> Your assignment
Lines of the listing below that contain the string "PRODUCTS" are to be returned.

- - - -

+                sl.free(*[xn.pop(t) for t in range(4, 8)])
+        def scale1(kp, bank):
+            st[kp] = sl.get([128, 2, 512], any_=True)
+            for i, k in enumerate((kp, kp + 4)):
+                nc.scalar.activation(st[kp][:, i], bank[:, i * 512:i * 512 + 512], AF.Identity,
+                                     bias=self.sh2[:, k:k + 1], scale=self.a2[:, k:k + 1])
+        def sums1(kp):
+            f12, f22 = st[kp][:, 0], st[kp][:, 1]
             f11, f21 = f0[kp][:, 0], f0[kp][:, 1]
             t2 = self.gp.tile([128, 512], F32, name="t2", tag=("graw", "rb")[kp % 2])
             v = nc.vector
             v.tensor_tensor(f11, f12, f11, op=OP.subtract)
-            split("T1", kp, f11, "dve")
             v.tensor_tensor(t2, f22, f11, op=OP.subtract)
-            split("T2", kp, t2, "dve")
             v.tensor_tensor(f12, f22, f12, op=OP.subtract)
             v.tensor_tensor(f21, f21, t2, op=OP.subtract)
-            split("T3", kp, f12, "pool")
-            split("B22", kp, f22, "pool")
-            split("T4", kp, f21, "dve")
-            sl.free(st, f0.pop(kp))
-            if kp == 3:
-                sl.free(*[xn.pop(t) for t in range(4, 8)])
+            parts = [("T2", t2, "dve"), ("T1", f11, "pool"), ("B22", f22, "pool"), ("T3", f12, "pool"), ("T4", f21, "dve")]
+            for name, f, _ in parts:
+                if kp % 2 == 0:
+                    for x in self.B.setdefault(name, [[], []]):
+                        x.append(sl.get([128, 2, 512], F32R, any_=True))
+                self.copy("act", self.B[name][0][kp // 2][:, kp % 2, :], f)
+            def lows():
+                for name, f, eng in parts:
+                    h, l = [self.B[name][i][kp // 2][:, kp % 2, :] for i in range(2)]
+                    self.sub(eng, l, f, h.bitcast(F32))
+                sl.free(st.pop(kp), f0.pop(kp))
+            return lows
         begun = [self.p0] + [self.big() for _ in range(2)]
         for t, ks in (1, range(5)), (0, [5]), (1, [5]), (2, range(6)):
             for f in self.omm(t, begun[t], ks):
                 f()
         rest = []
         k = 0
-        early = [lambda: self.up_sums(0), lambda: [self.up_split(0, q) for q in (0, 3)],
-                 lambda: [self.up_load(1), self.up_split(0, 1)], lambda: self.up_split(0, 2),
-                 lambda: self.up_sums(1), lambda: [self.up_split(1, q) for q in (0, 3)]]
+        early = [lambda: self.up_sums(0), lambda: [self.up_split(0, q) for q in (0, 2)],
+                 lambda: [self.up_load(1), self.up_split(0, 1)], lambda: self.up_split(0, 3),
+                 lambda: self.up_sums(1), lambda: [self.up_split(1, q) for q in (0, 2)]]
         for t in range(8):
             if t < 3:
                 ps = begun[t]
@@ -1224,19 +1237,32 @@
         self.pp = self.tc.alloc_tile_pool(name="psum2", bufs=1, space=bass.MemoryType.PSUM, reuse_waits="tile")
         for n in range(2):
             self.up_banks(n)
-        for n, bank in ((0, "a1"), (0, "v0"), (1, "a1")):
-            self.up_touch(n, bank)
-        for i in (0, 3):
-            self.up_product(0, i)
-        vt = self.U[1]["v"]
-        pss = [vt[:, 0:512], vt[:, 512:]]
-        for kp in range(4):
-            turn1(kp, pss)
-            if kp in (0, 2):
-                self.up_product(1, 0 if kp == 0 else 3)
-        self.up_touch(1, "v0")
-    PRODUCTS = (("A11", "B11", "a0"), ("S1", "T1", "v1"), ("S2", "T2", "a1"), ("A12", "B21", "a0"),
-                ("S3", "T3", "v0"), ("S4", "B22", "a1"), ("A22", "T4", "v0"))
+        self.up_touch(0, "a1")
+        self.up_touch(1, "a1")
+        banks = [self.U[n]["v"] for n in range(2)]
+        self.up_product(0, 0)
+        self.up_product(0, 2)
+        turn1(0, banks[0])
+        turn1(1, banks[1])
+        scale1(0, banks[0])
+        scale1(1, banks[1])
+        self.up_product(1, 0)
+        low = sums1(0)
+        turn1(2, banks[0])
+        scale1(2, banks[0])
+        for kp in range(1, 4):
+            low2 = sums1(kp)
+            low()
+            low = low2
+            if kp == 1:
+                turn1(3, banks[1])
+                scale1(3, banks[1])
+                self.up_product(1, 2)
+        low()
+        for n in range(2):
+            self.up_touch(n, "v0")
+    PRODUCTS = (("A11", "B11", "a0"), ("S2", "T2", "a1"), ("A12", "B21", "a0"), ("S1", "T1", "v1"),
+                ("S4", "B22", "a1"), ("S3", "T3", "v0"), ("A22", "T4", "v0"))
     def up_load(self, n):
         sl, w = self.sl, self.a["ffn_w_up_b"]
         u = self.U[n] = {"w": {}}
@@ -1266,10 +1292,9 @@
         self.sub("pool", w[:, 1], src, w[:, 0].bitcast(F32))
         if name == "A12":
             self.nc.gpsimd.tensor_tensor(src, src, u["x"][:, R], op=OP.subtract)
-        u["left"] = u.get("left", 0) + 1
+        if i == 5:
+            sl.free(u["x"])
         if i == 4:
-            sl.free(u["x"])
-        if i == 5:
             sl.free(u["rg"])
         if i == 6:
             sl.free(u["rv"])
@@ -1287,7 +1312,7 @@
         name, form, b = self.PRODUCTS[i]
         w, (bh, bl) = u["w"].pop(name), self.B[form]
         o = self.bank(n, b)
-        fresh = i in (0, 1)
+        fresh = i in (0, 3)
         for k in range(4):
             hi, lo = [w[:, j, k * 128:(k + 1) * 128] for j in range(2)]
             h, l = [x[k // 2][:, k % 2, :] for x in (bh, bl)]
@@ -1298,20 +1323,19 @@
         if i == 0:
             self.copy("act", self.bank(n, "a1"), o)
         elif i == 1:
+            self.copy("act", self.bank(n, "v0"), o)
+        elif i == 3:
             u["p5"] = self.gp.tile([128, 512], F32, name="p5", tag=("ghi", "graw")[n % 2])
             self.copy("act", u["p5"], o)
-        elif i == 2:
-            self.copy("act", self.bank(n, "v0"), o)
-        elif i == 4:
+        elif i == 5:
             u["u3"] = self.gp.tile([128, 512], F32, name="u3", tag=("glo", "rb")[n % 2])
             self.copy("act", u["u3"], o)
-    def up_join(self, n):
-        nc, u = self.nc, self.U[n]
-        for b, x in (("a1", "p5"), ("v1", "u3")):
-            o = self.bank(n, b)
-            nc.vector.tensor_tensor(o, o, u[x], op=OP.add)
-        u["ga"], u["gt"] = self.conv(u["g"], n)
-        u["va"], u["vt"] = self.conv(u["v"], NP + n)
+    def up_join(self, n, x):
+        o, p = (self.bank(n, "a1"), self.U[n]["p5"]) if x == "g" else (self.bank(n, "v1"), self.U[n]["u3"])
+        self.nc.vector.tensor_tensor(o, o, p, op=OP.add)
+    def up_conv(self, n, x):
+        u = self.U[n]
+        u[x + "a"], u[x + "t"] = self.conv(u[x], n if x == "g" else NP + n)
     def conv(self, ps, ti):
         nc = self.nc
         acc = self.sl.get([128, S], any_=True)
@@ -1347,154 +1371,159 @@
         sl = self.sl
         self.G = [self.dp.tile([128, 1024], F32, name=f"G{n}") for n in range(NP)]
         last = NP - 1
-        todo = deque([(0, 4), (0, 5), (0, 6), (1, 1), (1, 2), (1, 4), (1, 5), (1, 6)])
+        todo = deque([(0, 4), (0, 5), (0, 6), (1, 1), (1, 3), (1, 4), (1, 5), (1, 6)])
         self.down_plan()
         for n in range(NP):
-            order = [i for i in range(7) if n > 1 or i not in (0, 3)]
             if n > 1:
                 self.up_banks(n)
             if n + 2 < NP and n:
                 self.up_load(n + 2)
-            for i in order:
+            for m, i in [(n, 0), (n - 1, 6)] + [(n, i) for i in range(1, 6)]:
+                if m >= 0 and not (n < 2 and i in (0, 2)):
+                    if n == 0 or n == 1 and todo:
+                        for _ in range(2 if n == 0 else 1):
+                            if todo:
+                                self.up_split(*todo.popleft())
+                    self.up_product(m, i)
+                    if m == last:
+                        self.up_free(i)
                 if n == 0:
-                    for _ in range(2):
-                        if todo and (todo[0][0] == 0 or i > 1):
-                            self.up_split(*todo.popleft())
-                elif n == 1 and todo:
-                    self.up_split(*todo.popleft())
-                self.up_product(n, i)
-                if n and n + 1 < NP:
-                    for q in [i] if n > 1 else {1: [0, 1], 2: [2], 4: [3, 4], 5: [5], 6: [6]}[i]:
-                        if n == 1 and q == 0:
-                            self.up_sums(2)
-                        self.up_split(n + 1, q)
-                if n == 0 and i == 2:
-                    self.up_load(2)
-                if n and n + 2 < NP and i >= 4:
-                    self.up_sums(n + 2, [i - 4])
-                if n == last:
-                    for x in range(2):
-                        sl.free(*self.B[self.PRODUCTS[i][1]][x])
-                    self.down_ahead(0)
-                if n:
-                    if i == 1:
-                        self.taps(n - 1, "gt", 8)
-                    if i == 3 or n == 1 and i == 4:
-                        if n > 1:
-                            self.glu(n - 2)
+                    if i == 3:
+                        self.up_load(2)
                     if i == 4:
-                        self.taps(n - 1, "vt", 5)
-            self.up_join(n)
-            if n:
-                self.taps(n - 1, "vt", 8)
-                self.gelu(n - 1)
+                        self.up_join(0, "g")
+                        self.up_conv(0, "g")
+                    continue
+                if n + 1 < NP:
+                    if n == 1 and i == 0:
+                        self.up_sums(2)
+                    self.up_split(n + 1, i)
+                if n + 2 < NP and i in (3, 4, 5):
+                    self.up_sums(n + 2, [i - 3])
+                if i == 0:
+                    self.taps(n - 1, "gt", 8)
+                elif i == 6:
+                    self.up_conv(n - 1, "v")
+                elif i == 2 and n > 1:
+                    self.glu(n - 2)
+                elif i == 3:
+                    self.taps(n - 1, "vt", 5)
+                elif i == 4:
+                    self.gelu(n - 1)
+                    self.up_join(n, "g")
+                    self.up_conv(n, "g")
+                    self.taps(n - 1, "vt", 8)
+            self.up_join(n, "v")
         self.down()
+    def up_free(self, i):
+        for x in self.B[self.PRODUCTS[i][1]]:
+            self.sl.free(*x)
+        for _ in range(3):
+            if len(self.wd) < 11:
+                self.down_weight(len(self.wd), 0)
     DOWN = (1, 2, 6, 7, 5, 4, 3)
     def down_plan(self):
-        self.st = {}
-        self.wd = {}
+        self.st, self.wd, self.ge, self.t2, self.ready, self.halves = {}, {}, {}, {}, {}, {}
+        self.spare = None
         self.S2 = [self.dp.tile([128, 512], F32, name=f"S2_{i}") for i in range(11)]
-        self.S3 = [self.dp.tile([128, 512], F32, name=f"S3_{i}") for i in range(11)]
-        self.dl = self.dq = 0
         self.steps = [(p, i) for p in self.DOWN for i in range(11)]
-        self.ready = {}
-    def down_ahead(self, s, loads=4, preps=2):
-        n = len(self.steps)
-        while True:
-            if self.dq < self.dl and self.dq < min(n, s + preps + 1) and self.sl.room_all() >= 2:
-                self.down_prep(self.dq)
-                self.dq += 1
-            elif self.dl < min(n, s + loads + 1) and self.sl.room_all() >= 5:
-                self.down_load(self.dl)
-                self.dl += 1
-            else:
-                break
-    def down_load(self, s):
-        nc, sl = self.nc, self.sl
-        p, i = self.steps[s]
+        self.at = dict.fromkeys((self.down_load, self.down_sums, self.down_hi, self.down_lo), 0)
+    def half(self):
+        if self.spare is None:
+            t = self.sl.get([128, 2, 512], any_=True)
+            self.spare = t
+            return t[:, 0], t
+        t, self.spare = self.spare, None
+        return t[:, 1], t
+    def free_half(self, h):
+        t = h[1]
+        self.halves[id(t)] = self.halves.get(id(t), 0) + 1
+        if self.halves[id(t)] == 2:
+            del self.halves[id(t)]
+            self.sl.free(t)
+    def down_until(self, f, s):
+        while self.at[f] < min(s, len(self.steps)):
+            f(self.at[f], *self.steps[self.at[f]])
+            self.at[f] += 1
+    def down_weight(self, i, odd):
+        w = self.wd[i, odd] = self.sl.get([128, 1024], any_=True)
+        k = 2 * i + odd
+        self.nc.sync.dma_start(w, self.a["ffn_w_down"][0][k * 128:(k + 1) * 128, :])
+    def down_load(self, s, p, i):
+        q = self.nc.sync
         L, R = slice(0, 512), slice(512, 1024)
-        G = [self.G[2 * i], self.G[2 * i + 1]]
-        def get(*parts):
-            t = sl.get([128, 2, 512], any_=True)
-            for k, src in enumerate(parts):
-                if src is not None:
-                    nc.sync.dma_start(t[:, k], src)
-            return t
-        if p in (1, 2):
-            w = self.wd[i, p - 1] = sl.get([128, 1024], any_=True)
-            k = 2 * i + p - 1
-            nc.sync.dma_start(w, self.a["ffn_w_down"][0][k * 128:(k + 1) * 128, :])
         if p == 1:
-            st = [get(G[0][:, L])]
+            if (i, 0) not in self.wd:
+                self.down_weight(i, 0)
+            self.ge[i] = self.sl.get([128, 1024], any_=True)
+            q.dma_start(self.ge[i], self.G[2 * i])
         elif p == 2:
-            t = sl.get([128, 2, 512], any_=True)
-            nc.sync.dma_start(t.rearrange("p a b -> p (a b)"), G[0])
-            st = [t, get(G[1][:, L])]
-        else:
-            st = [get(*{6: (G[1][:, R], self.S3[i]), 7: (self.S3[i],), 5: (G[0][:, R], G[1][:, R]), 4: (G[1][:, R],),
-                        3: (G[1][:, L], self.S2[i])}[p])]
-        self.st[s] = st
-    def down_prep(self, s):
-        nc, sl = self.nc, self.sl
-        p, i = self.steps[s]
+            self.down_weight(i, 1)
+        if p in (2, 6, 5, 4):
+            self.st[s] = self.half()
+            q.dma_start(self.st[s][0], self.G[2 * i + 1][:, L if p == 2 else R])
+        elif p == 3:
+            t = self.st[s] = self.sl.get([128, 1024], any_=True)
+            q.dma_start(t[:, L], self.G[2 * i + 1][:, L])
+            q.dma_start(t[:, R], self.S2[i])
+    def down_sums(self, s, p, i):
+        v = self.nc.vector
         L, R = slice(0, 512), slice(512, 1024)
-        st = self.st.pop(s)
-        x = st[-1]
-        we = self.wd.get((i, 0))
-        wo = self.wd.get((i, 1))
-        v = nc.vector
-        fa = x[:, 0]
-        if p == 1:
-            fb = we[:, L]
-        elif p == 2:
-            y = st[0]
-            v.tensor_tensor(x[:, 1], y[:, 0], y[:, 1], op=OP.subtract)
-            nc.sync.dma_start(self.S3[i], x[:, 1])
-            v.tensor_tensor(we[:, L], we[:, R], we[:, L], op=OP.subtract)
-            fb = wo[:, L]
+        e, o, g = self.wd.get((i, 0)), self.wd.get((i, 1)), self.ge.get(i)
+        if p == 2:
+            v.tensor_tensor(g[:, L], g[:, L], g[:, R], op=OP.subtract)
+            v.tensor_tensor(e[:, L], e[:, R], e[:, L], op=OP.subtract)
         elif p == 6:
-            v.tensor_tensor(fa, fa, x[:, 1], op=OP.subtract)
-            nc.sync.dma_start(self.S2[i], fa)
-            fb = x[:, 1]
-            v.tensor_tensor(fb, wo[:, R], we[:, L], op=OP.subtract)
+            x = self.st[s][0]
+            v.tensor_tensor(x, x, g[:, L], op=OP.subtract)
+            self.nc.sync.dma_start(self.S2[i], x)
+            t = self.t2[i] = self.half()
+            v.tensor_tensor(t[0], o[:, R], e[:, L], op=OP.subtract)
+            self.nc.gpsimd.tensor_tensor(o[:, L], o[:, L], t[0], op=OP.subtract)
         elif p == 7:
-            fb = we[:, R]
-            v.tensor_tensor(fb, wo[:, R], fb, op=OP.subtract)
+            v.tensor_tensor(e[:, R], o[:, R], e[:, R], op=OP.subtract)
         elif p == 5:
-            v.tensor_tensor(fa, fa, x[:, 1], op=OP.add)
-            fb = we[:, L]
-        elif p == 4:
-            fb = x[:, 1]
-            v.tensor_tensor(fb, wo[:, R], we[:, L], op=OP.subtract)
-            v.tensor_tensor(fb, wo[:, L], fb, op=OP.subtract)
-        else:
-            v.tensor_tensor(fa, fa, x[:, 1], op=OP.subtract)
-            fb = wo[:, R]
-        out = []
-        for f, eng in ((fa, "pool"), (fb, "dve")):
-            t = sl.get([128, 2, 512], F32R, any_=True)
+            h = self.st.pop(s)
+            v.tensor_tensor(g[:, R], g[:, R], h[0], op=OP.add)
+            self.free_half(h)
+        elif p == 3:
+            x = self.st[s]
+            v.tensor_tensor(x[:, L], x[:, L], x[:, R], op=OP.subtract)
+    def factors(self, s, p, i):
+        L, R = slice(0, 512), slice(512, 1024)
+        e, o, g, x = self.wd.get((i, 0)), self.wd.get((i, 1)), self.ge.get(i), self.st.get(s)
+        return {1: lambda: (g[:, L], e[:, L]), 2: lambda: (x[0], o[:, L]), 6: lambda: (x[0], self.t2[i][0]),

- - - -

> Answer for this exercise
-    PRODUCTS = (("A11", "B11", "a0"), ("S1", "T1", "v1"), ("S2", "T2", "a1"), ("A12", "B21", "a0"),
+    PRODUCTS = (("A11", "B11", "a0"), ("S2", "T2", "a1"), ("A12", "B21", "a0"), ("S1", "T1", "v1"),
         name, form, b = self.PRODUCTS[i]
-                        sl.free(*self.B[self.PRODUCTS[i][1]][x])
+        for x in self.B[self.PRODUCTS[i][1]]:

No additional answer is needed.